%%
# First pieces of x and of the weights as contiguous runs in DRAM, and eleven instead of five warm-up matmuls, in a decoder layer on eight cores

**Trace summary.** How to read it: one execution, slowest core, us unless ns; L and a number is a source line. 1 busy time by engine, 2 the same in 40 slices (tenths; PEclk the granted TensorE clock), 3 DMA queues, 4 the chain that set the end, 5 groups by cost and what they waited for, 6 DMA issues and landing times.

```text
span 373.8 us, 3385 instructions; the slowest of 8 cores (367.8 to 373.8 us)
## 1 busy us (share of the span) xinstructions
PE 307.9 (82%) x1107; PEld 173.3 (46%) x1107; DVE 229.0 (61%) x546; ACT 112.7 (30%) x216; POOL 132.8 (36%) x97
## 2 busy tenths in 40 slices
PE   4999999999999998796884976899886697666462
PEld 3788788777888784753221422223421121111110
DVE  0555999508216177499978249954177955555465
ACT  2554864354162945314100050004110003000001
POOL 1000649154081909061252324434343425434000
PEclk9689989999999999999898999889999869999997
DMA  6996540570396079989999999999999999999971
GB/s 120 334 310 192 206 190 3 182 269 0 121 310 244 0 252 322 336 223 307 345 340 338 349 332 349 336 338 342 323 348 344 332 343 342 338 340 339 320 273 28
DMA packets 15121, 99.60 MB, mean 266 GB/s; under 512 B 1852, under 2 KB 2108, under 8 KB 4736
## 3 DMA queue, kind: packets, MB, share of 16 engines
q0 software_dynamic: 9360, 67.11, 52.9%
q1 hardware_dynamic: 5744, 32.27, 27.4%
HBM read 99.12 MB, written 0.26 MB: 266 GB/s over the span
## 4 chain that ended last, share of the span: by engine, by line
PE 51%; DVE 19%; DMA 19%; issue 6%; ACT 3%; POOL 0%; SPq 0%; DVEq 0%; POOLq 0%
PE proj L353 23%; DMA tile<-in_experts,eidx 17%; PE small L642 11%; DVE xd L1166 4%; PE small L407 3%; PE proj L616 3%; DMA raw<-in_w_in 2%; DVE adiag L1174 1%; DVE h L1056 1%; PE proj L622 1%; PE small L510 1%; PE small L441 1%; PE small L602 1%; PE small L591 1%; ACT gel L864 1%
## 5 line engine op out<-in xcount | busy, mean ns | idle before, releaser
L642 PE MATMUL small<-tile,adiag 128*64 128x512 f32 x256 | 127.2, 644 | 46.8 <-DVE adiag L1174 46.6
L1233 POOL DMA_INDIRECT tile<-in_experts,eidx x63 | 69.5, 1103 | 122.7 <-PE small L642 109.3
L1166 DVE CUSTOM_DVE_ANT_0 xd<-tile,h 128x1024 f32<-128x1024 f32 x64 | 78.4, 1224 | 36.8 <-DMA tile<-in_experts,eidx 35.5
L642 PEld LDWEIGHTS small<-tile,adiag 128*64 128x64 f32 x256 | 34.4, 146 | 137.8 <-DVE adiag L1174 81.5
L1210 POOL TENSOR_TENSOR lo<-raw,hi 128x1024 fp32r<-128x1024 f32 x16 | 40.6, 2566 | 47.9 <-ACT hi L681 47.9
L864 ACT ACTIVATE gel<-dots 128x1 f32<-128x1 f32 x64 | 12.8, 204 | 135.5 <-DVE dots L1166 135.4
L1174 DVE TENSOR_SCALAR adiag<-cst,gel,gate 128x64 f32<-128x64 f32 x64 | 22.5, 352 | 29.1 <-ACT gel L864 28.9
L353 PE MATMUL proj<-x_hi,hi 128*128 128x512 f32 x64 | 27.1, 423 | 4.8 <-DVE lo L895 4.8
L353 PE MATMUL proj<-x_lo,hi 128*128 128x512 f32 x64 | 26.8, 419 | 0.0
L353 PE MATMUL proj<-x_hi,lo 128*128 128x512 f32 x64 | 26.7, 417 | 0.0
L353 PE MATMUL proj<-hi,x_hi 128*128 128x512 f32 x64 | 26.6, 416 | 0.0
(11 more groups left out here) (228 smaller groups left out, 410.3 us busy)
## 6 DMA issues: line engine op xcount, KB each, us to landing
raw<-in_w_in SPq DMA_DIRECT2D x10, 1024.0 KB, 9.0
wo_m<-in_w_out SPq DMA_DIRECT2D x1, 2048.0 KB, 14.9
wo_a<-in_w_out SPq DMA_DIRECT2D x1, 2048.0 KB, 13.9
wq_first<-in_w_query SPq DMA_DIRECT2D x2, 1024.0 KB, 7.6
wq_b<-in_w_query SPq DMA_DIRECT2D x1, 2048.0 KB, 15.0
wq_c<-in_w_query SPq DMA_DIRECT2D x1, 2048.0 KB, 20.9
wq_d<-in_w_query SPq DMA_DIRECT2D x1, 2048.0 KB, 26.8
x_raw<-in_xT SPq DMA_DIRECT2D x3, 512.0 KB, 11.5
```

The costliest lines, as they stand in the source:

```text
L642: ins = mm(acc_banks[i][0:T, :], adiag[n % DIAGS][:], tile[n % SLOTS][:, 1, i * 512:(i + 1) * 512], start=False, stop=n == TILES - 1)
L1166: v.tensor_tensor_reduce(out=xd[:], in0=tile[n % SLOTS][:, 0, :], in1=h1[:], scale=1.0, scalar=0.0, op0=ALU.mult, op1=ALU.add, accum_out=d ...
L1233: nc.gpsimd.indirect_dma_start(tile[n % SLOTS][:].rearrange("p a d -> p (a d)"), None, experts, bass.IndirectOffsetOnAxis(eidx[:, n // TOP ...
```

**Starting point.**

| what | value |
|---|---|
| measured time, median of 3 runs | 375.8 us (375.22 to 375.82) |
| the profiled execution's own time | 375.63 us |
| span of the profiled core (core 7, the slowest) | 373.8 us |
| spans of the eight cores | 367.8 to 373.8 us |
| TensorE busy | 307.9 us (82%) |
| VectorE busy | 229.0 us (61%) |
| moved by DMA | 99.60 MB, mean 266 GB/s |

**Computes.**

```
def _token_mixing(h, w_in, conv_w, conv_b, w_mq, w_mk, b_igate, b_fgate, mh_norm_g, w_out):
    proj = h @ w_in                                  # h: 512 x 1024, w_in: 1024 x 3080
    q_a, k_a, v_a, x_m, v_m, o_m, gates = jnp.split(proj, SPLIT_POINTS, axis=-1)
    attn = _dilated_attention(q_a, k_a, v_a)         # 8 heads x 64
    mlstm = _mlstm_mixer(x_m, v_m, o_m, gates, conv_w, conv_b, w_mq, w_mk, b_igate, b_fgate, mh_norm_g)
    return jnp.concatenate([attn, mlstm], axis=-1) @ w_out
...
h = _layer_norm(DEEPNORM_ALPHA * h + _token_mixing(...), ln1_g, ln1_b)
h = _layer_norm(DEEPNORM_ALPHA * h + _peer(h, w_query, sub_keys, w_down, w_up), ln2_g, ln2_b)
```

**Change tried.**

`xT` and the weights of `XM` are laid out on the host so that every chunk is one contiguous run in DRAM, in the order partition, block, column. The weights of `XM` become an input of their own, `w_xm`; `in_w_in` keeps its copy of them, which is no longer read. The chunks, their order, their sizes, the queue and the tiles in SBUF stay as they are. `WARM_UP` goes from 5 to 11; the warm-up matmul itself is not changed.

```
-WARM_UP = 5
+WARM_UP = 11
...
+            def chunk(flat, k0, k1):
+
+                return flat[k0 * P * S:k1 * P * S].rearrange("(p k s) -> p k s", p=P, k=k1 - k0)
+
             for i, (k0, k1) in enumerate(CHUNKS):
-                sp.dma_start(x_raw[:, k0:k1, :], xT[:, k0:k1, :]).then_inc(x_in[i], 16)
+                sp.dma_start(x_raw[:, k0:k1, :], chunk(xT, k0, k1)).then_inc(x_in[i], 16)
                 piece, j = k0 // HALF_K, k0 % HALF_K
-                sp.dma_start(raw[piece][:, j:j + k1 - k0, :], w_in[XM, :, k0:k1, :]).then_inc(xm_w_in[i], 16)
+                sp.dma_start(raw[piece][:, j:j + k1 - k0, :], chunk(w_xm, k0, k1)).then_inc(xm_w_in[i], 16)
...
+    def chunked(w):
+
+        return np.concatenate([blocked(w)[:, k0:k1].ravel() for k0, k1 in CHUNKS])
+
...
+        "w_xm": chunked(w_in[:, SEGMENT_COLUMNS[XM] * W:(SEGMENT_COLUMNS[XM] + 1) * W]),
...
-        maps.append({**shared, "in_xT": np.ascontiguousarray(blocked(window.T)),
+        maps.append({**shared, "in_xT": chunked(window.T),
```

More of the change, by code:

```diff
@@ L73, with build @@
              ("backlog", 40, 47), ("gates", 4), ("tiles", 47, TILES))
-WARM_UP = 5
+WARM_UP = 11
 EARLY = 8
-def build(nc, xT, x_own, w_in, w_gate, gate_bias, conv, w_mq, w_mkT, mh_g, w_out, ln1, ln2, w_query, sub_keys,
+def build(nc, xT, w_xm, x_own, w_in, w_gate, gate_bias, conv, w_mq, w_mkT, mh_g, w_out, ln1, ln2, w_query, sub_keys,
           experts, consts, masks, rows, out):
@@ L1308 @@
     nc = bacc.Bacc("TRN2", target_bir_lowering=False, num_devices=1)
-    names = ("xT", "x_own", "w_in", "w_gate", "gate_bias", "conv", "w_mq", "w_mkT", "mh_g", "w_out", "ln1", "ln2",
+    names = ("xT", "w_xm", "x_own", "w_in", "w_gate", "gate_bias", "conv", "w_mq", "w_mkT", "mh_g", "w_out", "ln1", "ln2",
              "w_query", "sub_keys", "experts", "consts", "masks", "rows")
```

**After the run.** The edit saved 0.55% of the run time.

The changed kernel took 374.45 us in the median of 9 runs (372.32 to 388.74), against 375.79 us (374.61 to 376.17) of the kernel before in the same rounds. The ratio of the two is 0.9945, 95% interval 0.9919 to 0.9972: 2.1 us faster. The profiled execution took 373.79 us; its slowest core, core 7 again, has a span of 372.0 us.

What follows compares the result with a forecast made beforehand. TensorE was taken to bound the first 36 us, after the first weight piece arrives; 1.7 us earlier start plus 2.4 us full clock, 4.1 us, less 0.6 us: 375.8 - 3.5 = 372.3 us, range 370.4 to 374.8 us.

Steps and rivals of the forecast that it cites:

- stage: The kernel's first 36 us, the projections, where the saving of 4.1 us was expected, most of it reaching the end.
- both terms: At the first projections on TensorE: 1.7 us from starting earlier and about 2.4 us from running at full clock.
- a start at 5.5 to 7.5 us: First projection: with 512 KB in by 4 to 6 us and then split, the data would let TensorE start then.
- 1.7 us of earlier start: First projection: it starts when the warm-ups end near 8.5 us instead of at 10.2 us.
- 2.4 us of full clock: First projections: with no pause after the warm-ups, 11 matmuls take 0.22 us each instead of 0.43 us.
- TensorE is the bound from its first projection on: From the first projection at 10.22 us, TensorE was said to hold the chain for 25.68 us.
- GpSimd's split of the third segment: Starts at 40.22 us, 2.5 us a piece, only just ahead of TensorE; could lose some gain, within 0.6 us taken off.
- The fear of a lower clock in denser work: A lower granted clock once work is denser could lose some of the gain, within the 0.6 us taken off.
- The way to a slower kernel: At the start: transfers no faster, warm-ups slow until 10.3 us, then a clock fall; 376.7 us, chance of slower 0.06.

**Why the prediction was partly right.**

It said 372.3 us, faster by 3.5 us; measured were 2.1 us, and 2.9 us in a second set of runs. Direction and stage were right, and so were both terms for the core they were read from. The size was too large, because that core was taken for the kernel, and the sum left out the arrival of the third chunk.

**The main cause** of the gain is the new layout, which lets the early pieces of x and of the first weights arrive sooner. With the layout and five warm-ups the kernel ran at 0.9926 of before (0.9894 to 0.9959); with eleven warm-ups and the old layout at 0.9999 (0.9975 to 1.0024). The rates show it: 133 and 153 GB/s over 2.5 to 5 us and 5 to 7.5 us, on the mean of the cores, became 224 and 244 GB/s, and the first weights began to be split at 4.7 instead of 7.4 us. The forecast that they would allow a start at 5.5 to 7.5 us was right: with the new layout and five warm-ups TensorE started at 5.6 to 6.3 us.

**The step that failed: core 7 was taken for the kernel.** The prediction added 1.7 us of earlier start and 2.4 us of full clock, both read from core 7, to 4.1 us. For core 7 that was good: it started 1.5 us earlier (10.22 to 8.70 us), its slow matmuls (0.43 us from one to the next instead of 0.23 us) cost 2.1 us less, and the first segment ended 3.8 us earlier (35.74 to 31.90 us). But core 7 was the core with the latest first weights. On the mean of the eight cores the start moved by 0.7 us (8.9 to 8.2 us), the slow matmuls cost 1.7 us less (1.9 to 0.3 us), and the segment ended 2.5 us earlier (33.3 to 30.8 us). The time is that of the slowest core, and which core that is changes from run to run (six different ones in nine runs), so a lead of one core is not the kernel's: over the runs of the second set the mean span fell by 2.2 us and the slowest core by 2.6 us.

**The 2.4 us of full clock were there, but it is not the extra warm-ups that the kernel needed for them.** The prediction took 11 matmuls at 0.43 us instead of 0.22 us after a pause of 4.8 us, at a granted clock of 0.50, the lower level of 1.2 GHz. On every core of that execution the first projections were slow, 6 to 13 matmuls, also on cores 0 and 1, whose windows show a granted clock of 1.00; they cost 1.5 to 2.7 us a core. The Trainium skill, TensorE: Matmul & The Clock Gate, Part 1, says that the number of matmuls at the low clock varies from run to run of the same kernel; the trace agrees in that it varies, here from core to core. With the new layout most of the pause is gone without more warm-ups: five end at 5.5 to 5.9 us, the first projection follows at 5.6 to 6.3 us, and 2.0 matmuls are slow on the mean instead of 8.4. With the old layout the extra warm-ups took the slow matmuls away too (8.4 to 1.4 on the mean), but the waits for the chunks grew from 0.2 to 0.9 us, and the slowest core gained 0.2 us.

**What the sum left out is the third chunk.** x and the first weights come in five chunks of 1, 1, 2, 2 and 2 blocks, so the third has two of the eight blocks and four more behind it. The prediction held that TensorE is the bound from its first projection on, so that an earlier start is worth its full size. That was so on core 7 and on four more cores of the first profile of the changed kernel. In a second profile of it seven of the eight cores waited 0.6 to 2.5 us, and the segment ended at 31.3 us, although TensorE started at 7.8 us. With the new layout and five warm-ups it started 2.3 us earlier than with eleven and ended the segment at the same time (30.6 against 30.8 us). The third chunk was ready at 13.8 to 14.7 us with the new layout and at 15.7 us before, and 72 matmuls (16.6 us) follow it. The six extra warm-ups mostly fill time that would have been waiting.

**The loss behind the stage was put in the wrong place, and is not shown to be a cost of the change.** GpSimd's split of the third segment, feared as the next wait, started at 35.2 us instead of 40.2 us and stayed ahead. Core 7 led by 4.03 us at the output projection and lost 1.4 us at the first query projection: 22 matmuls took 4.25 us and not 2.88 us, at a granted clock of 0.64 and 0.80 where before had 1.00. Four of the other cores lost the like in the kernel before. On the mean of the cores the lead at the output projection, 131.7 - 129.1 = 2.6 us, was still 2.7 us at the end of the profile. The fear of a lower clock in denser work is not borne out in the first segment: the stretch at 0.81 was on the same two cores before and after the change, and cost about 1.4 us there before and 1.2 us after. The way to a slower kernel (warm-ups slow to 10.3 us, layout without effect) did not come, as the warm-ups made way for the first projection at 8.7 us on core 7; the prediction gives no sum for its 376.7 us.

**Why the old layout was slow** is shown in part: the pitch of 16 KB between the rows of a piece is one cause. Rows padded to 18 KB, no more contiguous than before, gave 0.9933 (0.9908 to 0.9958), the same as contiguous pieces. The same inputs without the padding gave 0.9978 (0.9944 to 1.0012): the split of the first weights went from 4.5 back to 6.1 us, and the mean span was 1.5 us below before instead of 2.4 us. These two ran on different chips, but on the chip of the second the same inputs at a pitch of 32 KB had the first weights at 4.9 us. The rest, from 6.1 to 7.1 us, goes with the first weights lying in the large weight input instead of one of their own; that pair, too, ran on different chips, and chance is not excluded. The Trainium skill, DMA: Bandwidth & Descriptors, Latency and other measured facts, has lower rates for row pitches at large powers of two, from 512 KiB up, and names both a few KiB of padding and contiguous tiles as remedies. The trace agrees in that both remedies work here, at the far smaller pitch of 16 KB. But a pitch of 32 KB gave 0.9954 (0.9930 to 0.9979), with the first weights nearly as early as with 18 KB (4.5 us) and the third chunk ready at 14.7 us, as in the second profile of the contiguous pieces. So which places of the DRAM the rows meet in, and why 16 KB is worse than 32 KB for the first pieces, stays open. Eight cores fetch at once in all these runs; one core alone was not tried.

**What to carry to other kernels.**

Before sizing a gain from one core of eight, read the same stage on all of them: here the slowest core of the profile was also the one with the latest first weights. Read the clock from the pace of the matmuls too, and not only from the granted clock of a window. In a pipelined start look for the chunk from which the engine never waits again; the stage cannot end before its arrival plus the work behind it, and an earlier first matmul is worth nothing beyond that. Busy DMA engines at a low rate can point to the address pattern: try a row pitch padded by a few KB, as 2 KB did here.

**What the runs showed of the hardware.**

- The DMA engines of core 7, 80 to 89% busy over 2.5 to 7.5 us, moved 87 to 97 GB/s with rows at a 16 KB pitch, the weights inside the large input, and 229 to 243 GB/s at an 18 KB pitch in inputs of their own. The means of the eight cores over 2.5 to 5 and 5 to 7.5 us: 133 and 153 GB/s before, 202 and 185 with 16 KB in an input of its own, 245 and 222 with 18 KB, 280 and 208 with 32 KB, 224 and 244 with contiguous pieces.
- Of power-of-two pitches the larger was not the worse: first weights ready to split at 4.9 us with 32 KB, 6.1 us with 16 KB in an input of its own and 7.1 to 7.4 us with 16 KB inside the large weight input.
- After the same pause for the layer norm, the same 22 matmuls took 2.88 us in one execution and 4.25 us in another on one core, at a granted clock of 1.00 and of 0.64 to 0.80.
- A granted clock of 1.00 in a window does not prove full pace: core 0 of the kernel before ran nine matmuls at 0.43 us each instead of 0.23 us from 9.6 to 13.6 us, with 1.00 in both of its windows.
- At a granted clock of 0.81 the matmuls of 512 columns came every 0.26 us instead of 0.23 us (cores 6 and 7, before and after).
%%
Exercise requirements. Look through the entries above. Copy out every line holding the word "mlstm".

Solution for this exercise.
    mlstm = _mlstm_mixer(x_m, v_m, o_m, gates, conv_w, conv_b, w_mq, w_mk, b_igate, b_fgate, mh_norm_g)
    return jnp.concatenate([attn, mlstm], axis=-1) @ w_out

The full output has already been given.